WHAT NEEDS TO BE DONE = With "released" as the search word, show every line of the material that has it.

DATA SUPPLIED =
========================================================================

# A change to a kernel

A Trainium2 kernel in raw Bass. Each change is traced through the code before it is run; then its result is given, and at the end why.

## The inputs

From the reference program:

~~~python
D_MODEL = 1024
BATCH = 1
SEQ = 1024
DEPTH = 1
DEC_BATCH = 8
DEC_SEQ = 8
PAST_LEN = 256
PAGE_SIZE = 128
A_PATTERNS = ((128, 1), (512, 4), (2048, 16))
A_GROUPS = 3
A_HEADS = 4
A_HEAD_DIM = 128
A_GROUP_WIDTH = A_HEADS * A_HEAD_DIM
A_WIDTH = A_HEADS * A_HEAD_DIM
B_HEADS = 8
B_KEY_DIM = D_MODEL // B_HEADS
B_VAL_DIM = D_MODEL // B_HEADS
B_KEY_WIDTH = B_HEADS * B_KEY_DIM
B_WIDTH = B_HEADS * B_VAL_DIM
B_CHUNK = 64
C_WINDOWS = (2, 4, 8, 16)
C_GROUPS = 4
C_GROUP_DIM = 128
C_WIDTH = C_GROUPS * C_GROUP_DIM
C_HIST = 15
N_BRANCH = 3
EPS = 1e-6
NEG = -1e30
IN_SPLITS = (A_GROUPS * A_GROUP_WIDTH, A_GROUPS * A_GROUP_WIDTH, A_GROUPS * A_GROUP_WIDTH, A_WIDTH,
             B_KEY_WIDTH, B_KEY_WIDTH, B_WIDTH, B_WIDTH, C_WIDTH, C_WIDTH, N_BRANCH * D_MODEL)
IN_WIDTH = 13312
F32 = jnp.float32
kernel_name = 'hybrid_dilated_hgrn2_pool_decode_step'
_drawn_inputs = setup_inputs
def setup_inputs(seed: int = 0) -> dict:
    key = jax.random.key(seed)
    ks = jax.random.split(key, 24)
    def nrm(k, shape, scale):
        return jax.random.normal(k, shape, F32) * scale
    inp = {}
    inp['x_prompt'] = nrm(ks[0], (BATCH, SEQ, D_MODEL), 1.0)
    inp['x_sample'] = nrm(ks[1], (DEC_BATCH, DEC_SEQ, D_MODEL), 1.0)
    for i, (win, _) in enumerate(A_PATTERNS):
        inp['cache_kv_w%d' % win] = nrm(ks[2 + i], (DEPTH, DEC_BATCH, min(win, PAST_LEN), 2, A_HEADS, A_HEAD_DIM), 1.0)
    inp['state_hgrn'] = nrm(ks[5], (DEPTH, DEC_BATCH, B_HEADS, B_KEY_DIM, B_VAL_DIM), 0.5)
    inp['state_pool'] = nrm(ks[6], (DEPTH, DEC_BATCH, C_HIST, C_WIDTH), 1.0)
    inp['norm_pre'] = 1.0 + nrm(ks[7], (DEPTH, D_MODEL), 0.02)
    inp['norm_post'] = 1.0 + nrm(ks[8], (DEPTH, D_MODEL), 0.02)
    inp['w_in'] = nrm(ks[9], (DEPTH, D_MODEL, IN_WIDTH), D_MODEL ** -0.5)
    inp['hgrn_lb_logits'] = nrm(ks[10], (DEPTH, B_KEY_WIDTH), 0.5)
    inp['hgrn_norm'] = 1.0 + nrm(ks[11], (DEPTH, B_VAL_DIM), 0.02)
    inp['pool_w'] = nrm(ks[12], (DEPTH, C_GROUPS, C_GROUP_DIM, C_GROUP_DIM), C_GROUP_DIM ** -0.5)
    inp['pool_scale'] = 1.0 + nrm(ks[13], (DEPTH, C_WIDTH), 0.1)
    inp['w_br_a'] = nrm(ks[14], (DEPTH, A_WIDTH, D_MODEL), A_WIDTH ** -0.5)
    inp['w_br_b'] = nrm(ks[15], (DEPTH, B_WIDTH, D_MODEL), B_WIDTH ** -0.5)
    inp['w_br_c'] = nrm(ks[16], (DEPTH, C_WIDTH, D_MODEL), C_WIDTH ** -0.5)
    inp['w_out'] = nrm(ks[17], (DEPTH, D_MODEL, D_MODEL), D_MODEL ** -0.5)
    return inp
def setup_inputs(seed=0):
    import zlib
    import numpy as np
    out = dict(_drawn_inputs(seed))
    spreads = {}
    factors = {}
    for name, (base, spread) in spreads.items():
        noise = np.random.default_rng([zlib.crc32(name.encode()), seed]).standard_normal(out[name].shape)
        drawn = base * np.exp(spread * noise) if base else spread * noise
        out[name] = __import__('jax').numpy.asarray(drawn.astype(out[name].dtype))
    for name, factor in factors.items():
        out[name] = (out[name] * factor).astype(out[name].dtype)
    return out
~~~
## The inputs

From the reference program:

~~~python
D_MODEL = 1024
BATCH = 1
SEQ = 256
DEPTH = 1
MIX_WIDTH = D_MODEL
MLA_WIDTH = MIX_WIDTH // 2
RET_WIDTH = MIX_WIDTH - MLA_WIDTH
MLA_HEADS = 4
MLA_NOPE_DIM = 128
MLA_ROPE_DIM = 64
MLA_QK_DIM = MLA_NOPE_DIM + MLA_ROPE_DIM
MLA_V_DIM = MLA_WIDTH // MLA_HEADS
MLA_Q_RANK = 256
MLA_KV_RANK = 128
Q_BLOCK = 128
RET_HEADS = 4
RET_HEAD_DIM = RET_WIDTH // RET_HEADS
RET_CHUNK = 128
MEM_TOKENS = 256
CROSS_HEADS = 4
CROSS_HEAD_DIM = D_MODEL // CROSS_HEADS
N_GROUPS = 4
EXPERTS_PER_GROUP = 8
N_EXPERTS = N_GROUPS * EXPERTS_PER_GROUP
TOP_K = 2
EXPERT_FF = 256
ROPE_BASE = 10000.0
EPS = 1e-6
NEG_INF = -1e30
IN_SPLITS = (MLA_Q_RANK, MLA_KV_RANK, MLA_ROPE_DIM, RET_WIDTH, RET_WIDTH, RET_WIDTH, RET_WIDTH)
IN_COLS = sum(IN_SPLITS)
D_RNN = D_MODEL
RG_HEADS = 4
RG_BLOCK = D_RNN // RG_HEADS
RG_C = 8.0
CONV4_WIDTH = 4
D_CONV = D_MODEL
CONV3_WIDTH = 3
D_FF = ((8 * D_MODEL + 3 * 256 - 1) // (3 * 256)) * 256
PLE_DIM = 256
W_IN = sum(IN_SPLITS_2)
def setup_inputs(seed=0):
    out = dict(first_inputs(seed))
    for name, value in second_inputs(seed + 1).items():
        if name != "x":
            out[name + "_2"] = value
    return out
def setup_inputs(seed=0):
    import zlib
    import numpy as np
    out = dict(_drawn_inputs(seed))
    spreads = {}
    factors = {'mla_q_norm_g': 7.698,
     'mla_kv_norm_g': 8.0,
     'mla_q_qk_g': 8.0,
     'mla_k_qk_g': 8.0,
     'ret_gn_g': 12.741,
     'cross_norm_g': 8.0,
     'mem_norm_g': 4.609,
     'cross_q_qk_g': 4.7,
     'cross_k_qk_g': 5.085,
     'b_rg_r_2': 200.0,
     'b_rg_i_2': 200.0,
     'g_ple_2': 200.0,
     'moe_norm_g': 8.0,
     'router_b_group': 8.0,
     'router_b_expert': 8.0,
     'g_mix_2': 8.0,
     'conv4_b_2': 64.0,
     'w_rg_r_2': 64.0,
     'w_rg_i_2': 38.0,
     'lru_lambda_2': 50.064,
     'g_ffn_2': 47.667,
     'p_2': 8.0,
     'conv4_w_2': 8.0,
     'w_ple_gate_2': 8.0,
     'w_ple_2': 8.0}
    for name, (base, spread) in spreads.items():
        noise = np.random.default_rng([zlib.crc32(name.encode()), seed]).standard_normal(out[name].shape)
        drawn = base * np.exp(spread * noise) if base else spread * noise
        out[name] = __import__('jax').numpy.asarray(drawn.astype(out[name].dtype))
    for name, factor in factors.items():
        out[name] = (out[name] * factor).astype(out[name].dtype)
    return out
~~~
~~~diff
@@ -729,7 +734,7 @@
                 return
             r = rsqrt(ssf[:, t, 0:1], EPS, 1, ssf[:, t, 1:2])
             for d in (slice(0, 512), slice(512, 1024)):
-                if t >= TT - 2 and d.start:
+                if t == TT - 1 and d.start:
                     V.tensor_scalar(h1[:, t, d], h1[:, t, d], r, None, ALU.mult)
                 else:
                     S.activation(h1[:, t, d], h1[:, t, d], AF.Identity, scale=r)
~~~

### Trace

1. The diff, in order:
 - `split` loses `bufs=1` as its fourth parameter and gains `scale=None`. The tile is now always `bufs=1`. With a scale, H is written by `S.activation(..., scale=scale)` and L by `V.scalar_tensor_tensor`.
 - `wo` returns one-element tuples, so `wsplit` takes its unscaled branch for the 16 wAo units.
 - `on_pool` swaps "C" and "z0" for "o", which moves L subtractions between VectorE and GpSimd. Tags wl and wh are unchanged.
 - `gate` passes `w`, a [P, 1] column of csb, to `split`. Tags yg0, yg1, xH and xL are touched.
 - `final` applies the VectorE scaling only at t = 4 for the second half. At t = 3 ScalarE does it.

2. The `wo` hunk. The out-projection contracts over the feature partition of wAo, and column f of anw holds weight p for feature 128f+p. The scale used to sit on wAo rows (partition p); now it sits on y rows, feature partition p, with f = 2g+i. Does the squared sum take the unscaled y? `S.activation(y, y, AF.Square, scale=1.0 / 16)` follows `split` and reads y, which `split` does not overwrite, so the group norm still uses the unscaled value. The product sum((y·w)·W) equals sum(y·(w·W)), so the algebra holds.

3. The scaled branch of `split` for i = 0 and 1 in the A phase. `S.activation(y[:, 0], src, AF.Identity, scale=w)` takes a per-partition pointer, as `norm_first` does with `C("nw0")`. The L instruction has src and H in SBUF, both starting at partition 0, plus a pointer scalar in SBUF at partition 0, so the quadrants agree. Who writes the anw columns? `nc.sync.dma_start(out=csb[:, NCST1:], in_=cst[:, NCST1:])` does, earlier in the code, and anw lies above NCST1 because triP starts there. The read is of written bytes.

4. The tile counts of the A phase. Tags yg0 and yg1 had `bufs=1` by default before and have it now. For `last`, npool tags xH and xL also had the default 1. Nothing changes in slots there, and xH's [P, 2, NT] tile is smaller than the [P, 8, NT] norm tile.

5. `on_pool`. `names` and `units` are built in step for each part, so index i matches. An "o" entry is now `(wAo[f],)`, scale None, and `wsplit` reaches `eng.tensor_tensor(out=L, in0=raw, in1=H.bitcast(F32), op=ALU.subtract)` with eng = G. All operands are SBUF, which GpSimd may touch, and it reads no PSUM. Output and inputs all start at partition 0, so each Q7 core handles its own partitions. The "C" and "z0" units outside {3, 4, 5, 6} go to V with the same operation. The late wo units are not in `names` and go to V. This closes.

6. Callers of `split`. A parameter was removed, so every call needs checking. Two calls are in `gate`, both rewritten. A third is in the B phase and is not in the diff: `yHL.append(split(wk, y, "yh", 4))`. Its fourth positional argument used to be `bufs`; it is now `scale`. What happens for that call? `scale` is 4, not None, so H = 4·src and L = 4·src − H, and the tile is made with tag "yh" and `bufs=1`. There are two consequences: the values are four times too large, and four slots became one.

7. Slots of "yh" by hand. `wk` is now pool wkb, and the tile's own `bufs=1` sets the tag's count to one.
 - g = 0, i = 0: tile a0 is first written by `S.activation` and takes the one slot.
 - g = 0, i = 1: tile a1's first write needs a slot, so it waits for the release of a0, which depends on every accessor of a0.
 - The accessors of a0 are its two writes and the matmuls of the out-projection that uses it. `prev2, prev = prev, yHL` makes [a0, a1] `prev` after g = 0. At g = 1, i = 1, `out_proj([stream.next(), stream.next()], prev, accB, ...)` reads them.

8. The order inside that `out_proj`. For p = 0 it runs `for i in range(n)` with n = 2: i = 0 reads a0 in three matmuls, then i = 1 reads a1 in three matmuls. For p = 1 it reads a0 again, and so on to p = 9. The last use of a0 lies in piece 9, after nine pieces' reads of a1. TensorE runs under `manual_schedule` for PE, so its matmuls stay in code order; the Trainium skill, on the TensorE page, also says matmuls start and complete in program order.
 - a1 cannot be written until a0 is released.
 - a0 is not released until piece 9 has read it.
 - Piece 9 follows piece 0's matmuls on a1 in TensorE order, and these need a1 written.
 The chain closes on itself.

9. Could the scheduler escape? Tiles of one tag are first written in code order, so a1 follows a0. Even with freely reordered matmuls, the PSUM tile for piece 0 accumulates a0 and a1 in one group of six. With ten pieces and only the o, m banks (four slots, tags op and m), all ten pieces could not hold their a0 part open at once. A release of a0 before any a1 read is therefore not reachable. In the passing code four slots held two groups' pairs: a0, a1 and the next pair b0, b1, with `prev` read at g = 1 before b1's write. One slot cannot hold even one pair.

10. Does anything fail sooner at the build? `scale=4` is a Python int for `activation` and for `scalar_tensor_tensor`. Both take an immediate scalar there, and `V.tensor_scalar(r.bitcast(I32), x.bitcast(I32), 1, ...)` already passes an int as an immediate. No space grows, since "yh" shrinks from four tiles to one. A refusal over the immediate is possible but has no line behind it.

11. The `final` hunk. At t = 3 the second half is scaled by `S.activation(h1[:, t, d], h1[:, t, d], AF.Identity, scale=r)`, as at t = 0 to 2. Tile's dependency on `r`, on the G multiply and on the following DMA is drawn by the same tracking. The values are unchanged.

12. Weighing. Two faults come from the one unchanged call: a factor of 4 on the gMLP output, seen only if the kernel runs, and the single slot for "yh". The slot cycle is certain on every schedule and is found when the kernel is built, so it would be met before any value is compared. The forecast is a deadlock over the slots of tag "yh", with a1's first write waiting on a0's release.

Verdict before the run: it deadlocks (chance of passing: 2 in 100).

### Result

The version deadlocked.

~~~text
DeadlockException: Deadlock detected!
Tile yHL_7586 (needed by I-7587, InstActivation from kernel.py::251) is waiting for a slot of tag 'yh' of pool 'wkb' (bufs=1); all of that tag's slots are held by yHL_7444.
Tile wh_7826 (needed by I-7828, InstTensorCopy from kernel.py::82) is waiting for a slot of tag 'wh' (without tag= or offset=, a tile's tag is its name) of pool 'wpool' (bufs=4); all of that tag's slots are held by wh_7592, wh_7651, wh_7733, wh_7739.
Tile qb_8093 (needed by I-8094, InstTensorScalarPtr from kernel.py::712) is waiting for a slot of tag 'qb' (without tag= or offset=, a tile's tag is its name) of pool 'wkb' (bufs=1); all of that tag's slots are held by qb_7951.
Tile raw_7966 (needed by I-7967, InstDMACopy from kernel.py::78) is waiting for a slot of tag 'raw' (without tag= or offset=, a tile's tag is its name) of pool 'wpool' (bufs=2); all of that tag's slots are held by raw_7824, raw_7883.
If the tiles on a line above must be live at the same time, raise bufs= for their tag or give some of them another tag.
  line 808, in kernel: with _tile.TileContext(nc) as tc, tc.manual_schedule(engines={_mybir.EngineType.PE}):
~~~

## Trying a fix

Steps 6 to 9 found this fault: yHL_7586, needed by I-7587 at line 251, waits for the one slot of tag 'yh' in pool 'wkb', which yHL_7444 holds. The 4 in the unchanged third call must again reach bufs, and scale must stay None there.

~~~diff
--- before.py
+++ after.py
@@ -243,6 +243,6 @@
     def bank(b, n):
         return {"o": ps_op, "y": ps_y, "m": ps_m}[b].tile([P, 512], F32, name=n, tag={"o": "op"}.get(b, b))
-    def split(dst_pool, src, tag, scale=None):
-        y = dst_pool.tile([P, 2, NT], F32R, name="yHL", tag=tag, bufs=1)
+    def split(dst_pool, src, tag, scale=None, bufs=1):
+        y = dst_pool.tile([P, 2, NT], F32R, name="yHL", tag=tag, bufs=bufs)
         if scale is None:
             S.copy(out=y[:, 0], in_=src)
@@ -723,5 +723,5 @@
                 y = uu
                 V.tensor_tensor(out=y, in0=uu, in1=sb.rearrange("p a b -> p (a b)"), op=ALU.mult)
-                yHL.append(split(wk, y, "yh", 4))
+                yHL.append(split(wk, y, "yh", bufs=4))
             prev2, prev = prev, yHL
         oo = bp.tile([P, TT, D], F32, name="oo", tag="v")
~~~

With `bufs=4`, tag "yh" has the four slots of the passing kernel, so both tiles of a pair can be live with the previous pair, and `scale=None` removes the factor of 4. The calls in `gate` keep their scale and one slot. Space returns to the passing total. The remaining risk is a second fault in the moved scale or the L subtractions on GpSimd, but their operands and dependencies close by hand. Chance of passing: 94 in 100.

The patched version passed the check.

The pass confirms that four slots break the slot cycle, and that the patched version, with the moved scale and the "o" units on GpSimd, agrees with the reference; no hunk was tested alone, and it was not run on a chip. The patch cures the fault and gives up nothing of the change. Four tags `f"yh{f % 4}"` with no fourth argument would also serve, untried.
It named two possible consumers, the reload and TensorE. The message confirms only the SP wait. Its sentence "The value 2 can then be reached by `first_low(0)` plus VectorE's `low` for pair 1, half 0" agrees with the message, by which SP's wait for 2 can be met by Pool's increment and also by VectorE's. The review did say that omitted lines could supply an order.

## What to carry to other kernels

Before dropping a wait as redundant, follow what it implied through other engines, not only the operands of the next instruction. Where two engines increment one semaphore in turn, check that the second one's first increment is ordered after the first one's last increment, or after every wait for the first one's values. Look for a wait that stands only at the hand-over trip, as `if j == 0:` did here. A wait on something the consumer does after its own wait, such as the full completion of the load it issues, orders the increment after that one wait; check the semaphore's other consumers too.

========================================================================

EXERCISE RESULT =
 - a1 cannot be written until a0 is released.
 - a0 is not released until piece 9 has read it.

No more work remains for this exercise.